• _Work required_:
In the material below, find the line that contains "94, t=34: 96." and the line that contains "ADA_END = [4, 8, 14, 21, 28, 34], six", then write out exactly those two lines and everything between them.

• _Records to process_:
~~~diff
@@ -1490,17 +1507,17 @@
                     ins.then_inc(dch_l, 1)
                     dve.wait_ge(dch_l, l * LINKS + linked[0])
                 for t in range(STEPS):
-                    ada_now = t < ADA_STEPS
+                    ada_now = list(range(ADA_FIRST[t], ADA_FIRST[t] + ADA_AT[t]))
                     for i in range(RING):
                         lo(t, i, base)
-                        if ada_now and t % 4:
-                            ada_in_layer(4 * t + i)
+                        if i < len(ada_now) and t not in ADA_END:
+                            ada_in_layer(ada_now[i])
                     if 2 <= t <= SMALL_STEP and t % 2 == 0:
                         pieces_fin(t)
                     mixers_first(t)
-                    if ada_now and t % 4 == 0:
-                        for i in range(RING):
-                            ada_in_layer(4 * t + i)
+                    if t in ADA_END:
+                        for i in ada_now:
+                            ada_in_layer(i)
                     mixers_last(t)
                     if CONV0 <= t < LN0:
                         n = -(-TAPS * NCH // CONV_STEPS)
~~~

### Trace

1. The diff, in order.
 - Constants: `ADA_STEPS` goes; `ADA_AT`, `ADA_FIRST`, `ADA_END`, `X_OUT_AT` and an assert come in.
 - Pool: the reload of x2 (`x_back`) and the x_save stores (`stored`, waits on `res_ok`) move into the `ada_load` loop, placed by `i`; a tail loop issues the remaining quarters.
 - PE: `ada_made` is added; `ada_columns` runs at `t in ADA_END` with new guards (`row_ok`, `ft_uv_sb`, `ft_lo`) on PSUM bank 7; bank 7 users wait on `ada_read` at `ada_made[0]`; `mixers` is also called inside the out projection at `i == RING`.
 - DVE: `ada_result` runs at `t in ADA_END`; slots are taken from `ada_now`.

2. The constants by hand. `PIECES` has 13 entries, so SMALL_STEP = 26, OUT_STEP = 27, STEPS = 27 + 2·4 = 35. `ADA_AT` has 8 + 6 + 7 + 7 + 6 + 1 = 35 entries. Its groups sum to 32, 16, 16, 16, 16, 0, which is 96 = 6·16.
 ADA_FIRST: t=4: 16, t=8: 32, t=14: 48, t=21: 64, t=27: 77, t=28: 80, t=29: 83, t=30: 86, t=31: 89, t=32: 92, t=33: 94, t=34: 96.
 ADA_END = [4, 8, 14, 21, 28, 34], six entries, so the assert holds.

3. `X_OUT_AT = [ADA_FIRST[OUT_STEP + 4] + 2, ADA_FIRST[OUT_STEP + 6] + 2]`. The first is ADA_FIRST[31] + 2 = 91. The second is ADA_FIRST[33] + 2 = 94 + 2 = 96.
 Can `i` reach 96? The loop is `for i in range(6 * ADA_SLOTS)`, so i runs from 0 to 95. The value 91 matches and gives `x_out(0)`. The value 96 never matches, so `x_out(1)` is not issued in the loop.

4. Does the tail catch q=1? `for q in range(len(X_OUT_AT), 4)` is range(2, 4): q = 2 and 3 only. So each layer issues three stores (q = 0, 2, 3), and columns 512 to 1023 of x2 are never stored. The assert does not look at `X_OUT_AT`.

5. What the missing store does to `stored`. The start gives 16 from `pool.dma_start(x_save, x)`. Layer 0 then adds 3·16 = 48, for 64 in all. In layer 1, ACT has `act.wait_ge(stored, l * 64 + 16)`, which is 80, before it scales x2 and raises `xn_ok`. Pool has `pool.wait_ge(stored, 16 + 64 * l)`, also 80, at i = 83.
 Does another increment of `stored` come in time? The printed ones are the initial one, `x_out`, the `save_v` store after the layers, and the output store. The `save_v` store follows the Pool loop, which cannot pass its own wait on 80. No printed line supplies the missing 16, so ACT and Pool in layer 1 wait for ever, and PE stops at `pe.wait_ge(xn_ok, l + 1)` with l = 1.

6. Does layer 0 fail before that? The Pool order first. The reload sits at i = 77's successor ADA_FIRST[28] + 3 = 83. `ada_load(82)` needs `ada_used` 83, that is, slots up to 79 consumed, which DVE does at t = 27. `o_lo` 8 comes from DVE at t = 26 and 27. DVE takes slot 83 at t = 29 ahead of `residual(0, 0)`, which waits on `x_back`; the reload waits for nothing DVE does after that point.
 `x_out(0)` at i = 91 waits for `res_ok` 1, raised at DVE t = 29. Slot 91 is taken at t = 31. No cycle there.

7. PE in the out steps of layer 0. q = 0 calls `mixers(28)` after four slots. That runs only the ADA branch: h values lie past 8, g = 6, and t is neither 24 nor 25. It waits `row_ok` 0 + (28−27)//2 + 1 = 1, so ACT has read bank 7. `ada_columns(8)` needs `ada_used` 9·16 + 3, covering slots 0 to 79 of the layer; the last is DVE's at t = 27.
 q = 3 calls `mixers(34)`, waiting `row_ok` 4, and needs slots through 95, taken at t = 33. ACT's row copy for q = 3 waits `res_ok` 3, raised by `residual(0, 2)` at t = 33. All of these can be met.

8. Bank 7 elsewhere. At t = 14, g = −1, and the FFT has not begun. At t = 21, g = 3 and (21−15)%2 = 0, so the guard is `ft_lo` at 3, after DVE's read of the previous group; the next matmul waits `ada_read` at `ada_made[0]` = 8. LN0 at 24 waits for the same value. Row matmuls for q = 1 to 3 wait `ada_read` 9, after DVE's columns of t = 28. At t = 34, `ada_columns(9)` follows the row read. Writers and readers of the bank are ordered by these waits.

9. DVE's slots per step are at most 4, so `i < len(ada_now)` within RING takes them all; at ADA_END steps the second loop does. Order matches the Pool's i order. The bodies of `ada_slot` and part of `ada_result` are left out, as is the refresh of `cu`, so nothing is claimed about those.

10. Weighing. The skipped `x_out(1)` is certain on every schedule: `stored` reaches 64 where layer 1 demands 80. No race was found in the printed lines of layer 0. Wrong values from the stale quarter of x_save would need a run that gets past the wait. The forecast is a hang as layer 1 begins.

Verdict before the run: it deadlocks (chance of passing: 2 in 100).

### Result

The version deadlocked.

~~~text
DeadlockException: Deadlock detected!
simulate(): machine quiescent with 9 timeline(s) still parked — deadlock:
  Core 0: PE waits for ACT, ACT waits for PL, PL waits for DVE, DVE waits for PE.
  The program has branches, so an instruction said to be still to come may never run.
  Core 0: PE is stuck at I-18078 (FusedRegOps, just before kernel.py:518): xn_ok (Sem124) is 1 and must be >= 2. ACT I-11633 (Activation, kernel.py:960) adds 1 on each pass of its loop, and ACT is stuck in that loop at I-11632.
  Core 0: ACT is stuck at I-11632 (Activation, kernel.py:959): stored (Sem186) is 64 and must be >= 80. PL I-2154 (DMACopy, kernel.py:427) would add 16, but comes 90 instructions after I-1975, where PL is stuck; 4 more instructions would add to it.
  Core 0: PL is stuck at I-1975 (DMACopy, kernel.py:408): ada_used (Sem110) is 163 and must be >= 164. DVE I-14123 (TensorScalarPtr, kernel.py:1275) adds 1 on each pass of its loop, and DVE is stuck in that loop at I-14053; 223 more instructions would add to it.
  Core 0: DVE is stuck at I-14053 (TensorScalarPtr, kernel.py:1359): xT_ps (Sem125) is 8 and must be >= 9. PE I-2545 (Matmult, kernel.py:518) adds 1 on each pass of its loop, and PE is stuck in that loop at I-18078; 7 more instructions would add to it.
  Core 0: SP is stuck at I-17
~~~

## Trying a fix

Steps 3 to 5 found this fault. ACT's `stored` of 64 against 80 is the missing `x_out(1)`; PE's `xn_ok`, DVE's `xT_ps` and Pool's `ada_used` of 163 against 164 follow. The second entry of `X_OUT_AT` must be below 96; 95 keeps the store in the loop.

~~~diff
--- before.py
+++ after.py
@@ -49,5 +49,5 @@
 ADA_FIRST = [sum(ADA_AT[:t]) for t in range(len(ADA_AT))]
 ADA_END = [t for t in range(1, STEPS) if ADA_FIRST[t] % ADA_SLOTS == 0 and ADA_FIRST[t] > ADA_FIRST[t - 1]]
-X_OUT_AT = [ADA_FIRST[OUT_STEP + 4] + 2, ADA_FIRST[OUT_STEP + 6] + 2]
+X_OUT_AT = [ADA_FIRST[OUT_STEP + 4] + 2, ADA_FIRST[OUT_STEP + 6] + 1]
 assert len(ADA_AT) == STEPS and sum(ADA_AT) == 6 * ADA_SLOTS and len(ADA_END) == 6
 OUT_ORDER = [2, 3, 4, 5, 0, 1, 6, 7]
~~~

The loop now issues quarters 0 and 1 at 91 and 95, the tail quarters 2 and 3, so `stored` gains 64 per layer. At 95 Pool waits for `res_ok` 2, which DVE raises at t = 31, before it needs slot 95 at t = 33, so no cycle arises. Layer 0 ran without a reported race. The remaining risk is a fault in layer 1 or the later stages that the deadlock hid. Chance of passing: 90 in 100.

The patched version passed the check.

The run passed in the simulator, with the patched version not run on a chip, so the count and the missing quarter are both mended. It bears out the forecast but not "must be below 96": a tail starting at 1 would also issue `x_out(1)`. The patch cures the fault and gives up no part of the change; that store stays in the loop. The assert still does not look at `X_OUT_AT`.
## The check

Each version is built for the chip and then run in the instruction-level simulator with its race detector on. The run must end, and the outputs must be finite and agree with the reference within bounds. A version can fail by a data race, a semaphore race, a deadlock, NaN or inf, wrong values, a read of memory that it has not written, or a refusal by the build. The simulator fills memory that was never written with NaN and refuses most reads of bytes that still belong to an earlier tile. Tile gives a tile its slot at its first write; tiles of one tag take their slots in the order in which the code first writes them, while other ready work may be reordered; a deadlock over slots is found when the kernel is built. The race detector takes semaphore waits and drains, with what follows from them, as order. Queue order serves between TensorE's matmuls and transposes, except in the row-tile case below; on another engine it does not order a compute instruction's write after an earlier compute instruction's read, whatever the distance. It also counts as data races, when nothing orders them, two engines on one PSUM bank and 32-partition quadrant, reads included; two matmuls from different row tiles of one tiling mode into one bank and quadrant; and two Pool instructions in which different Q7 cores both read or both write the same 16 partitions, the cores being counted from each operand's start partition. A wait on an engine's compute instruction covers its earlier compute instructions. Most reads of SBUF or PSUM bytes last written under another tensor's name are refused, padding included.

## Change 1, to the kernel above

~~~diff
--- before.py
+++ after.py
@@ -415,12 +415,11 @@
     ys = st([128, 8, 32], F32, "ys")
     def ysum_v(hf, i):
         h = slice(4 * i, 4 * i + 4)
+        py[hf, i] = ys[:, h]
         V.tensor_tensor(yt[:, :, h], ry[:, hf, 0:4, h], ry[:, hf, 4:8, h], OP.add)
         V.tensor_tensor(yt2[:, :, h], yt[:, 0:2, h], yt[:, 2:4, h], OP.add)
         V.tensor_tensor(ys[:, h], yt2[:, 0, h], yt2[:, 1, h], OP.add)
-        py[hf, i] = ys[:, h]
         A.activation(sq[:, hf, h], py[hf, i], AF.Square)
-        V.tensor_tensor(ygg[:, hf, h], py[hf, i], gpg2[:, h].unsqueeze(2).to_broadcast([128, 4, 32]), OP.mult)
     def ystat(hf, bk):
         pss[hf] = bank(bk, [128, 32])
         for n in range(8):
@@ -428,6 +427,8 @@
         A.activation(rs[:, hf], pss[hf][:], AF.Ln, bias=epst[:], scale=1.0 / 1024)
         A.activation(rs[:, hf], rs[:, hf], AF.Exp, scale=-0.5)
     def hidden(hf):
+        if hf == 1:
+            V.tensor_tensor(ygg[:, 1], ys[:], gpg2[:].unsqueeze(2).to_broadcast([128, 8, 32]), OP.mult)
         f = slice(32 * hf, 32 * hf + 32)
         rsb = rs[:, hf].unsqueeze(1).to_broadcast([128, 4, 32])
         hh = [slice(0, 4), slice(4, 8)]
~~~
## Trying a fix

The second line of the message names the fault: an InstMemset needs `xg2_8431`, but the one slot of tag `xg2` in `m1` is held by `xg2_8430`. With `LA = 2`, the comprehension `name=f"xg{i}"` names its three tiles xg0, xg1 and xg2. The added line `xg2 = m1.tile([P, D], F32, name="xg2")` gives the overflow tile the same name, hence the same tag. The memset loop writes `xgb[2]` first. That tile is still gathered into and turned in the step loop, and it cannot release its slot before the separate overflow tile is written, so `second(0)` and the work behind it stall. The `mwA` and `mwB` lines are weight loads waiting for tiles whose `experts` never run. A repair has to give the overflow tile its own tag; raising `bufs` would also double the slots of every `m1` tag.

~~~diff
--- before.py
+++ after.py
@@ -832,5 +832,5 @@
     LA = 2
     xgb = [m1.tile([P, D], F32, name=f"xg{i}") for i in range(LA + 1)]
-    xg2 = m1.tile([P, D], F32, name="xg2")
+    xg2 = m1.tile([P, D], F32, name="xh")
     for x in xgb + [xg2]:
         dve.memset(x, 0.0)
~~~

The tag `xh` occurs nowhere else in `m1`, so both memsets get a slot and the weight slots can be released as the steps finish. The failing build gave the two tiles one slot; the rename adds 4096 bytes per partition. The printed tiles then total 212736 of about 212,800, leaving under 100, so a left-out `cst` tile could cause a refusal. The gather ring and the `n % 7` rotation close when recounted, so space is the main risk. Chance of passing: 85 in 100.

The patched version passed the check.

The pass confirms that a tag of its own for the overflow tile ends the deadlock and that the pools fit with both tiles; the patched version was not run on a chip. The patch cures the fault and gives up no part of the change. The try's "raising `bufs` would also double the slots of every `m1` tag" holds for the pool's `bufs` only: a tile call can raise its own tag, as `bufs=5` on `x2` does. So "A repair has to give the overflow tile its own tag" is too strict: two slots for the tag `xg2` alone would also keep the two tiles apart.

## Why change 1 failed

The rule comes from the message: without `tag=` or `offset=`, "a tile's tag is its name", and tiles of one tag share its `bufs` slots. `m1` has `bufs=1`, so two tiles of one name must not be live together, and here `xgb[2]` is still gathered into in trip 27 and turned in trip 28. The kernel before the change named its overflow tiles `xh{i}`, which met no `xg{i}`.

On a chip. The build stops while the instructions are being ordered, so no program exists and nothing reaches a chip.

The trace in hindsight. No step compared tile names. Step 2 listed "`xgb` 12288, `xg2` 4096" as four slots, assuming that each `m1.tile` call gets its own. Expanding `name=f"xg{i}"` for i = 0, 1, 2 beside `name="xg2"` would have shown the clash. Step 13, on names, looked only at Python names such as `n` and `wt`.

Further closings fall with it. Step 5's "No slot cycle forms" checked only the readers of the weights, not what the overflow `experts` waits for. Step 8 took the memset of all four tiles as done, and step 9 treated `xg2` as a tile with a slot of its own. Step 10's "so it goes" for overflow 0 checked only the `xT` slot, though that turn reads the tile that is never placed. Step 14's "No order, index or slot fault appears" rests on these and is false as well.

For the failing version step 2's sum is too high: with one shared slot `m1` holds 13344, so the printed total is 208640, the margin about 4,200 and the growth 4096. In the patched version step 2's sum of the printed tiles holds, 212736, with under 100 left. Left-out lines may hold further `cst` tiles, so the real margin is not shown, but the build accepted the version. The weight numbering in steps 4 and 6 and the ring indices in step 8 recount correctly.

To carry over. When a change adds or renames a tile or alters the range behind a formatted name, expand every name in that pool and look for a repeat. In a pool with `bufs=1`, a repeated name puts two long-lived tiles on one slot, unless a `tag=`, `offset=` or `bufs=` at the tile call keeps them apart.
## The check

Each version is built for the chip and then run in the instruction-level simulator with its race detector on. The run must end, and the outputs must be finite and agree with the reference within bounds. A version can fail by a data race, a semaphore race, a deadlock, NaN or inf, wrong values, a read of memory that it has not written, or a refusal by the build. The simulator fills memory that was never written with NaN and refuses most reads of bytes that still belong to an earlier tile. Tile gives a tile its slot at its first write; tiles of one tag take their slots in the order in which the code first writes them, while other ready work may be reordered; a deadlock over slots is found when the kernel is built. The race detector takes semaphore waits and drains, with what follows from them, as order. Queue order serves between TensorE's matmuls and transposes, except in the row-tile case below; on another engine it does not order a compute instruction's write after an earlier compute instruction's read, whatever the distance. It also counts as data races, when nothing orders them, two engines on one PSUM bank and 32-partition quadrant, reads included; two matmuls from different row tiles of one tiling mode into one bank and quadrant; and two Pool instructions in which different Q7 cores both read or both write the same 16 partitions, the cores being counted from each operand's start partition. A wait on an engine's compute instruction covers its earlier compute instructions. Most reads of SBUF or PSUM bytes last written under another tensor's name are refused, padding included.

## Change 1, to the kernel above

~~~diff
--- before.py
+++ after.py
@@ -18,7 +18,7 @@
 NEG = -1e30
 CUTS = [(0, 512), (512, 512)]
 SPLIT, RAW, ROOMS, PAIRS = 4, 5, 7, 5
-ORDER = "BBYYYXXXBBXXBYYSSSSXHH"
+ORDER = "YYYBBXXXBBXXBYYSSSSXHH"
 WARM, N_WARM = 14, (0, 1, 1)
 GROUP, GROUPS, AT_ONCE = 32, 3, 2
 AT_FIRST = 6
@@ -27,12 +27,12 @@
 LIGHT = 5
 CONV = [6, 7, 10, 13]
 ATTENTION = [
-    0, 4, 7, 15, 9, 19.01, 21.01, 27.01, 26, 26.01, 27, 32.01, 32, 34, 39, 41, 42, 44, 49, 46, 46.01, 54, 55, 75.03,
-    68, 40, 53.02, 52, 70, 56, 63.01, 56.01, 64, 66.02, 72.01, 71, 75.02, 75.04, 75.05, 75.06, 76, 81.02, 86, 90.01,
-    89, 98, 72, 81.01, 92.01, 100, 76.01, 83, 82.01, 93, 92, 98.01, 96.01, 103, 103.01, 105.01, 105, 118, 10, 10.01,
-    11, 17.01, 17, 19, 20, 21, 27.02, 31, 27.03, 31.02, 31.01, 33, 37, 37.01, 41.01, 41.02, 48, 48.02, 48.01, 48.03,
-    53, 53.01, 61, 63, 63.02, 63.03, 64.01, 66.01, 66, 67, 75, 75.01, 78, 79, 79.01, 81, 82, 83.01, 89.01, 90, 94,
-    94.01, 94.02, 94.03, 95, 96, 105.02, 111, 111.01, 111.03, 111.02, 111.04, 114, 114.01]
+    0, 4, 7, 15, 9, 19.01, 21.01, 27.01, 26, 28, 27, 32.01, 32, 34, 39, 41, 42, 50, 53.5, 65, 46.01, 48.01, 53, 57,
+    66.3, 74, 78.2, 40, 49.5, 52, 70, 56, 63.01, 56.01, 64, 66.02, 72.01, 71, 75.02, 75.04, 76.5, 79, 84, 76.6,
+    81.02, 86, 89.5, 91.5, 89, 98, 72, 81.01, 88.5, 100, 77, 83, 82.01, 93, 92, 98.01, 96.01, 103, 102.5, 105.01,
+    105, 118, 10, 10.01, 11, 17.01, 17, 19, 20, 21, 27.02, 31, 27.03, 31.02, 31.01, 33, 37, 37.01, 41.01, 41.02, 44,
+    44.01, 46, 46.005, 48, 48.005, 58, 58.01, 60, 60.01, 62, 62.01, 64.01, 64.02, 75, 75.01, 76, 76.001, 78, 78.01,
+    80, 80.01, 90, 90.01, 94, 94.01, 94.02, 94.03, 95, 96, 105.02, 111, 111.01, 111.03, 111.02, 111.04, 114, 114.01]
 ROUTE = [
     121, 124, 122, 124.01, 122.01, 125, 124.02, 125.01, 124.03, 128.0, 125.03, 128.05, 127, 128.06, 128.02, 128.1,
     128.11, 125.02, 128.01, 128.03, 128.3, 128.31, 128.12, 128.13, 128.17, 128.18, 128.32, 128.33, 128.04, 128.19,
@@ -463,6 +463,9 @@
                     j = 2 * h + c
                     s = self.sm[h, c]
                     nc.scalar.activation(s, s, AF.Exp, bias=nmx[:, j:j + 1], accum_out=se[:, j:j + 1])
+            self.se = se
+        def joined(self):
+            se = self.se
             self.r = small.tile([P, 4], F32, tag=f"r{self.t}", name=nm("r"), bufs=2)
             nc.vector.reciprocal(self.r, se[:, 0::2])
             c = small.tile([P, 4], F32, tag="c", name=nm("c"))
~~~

• _Response area_:
 ADA_FIRST: t=4: 16, t=8: 32, t=14: 48, t=21: 64, t=27: 77, t=28: 80, t=29: 83, t=30: 86, t=31: 89, t=32: 92, t=33: 94, t=34: 96.
 ADA_END = [4, 8, 14, 21, 28, 34], six entries, so the assert holds.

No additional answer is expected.